Your task: Note each line in the data holding the string "build" and report it.

Saved data entries:
##########

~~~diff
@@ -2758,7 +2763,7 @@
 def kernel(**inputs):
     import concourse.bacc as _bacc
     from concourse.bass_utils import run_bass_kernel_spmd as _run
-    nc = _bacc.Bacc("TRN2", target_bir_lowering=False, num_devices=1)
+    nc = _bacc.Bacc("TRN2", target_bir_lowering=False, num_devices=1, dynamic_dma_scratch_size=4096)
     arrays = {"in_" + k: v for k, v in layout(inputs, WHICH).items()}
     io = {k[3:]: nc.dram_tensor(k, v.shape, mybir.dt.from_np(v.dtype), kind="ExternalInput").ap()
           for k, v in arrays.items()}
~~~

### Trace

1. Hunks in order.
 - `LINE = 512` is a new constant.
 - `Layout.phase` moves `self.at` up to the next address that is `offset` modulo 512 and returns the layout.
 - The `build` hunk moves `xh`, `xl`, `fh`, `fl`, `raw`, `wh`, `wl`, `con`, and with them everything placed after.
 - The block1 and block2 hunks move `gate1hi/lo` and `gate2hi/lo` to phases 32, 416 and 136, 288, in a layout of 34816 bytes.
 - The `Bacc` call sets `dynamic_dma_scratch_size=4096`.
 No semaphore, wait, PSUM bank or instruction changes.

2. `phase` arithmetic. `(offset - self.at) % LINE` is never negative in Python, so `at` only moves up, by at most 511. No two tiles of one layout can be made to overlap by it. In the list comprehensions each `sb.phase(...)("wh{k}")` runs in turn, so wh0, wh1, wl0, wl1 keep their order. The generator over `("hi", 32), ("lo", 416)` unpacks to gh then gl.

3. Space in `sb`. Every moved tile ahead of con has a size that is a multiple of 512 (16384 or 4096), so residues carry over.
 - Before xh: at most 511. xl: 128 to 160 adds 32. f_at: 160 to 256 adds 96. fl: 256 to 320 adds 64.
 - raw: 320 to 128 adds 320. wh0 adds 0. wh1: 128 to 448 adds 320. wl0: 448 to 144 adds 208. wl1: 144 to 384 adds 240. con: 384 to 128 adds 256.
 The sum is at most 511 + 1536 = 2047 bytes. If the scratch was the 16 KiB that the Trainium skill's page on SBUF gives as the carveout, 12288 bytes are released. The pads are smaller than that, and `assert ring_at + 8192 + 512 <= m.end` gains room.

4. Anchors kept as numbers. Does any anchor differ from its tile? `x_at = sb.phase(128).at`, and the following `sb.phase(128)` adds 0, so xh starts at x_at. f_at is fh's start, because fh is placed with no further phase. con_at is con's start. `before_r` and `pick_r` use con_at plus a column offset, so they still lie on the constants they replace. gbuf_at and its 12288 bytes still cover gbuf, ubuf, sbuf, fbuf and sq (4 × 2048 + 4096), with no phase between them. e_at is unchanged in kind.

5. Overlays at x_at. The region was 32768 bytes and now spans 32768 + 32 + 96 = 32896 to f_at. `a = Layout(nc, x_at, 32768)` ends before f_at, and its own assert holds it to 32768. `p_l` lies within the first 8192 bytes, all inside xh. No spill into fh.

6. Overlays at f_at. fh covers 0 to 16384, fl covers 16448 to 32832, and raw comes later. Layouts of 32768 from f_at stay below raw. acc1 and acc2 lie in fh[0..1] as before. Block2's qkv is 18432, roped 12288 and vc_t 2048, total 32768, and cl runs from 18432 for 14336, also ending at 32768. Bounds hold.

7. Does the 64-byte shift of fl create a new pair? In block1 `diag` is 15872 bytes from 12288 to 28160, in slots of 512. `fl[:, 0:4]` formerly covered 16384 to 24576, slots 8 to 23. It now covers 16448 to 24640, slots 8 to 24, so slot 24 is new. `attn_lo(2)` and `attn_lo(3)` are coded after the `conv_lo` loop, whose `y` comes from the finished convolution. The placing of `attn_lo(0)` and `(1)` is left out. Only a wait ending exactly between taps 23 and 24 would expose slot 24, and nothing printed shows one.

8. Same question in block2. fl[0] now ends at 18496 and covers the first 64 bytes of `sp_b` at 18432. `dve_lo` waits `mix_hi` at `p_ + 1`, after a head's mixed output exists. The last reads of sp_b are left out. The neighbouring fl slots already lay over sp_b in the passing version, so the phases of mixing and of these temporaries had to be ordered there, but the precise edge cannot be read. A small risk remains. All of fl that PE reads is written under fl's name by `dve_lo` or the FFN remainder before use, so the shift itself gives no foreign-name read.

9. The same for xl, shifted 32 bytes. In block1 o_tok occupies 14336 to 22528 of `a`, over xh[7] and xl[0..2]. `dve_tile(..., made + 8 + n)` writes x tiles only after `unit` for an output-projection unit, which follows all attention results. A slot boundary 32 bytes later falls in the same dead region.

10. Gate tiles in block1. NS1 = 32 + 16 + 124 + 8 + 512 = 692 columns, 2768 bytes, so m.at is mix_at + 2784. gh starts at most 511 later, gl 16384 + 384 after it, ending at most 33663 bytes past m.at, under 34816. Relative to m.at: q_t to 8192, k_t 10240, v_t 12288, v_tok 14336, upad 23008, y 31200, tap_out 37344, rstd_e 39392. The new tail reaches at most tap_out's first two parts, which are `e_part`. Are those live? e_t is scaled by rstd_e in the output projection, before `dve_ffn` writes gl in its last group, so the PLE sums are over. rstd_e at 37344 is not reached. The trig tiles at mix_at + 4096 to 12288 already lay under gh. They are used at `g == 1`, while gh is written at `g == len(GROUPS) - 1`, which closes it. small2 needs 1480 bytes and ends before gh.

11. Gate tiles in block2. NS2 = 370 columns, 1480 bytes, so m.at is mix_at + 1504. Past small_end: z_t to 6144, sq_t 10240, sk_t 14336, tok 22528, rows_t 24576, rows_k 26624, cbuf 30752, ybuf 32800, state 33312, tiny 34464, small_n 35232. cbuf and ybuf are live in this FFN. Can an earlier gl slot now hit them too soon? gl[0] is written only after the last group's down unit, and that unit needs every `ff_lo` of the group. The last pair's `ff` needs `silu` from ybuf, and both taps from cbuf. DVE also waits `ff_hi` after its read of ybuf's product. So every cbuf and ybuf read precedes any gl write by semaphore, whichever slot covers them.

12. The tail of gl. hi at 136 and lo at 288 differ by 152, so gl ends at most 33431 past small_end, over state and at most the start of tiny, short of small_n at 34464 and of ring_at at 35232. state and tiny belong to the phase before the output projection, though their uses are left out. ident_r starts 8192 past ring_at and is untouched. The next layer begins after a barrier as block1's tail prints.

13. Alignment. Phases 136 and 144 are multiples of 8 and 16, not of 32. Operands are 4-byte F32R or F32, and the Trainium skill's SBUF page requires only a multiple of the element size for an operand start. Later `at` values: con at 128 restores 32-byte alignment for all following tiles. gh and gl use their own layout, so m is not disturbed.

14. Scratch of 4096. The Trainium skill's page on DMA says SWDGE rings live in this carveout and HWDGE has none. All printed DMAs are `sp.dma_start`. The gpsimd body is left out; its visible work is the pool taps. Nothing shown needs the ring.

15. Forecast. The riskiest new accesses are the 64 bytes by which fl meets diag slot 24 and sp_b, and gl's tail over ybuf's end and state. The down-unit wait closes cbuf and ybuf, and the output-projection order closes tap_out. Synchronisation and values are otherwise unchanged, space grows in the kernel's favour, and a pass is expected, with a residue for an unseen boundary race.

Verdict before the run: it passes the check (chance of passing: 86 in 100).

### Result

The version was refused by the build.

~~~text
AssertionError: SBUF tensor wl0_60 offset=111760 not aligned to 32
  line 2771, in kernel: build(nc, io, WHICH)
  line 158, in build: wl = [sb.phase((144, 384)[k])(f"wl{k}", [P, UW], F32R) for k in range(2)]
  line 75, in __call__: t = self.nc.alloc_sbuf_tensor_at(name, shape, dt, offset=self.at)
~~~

##########

Task answer:
 - The `build` hunk moves `xh`, `xl`, `fh`, `fl`, `raw`, `wh`, `wl`, `con`, and with them everything placed after.
The version was refused by the build.
  line 2771, in kernel: build(nc, io, WHICH)
  line 158, in build: wl = [sb.phase((144, 384)[k])(f"wl{k}", [P, UW], F32R) for k in range(2)]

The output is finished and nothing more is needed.